Stored items from a collection:
□ □ □ □

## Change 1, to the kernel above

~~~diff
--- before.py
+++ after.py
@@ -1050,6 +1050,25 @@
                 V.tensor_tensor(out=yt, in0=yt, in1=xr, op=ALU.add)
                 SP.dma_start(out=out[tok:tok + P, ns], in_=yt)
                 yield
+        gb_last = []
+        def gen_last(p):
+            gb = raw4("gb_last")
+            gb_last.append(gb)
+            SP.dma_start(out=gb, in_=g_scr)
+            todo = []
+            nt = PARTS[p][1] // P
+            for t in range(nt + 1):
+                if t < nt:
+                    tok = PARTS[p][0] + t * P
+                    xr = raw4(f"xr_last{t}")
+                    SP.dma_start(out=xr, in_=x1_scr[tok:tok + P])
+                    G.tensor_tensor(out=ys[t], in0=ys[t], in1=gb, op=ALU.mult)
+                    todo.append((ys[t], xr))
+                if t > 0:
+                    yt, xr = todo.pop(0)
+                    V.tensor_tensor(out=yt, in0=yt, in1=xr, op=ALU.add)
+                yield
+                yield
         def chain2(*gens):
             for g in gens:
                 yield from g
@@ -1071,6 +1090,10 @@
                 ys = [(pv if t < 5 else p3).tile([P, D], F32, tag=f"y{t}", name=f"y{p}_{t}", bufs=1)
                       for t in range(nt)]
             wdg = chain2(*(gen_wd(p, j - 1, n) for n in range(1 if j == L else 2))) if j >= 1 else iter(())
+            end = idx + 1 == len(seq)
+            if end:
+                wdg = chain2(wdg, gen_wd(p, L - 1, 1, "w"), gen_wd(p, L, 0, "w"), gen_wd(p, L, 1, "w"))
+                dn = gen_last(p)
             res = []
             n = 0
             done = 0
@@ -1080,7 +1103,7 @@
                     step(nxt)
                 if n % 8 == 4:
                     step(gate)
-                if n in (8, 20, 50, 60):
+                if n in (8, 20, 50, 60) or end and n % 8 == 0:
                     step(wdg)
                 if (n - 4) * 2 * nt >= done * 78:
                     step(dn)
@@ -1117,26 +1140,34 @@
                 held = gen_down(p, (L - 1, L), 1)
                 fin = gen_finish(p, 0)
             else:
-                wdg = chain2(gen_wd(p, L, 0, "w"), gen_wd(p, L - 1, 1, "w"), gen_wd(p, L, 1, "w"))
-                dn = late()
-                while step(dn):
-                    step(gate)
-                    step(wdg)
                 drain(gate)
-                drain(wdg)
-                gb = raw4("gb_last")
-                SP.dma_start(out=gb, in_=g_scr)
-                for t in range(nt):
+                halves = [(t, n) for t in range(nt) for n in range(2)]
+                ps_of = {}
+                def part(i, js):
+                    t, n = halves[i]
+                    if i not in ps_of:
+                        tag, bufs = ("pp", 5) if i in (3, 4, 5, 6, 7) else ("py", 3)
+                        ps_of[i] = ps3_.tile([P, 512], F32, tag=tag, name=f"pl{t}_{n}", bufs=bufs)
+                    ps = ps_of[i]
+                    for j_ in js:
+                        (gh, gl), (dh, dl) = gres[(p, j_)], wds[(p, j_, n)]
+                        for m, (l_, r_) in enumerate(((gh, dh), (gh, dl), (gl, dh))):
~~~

□ □ □ □

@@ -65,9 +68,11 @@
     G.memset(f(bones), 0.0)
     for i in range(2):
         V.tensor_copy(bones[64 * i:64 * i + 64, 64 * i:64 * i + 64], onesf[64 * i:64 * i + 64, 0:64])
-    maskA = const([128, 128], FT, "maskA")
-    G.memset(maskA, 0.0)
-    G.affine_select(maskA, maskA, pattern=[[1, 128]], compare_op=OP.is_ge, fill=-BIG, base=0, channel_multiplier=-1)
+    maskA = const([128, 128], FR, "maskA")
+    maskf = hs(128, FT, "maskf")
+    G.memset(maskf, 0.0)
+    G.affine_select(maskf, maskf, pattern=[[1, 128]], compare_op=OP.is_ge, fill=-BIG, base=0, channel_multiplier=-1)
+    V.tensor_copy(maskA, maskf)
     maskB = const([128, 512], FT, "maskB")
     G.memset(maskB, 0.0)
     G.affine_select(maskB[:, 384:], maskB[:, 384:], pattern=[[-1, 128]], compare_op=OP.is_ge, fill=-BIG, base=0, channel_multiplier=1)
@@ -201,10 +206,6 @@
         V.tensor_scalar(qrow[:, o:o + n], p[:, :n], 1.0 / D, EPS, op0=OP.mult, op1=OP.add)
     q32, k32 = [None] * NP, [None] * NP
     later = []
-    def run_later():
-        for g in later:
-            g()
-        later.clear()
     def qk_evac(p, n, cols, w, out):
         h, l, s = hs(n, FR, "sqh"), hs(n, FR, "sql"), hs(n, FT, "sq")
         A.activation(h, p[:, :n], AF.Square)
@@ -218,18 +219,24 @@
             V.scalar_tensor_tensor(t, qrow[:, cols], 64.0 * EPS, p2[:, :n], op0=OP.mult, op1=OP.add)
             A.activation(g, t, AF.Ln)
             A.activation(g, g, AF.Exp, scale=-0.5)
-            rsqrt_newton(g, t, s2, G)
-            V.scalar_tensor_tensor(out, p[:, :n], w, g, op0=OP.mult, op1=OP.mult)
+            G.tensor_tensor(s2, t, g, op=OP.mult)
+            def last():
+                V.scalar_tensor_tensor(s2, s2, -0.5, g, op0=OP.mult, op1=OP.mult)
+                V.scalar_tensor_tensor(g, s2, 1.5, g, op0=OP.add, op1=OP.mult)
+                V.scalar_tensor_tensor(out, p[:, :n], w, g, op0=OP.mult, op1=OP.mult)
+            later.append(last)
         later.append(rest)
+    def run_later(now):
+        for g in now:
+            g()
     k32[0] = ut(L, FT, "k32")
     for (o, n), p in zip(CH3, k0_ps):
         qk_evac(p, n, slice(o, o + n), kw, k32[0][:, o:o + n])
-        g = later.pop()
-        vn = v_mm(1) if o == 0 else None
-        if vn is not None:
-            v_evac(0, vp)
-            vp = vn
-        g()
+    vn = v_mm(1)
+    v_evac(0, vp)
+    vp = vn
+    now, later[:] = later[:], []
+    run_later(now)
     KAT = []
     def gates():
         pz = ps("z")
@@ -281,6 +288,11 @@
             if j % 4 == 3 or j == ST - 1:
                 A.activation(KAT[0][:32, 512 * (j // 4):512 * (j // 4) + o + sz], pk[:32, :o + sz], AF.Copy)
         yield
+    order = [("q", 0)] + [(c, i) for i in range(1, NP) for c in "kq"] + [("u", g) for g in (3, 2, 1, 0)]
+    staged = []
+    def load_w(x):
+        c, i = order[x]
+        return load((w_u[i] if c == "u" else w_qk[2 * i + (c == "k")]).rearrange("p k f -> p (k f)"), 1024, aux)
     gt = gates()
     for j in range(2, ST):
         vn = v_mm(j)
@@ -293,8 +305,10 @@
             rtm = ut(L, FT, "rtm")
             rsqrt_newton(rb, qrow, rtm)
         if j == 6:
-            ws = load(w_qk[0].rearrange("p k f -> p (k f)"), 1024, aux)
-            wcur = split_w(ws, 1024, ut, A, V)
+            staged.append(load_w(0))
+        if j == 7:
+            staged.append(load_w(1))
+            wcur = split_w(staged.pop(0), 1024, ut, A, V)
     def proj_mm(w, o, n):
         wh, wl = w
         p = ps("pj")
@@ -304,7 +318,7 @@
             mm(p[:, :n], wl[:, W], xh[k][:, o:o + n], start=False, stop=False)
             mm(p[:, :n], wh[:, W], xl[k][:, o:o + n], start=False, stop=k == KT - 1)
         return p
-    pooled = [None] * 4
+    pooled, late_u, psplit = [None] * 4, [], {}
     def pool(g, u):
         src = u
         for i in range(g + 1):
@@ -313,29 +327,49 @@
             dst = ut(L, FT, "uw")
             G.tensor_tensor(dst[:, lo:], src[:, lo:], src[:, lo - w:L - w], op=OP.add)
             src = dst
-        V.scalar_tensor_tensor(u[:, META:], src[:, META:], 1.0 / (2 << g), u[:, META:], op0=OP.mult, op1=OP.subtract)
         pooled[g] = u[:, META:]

□ □ □ □

- _Exercise details_: The lines above, starting at the one with "pooled, late_u, psplit" and ending at the one with "pooled[g] = u[:, META:]", are the only ones to return, exactly as written.

- _Completed exercise_:
+    pooled, late_u, psplit = [None] * 4, [], {}
     def pool(g, u):
         src = u
         for i in range(g + 1):
@@ -313,29 +327,49 @@
             dst = ut(L, FT, "uw")
             G.tensor_tensor(dst[:, lo:], src[:, lo:], src[:, lo - w:L - w], op=OP.add)
             src = dst
-        V.scalar_tensor_tensor(u[:, META:], src[:, META:], 1.0 / (2 << g), u[:, META:], op0=OP.mult, op1=OP.subtract)
         pooled[g] = u[:, META:]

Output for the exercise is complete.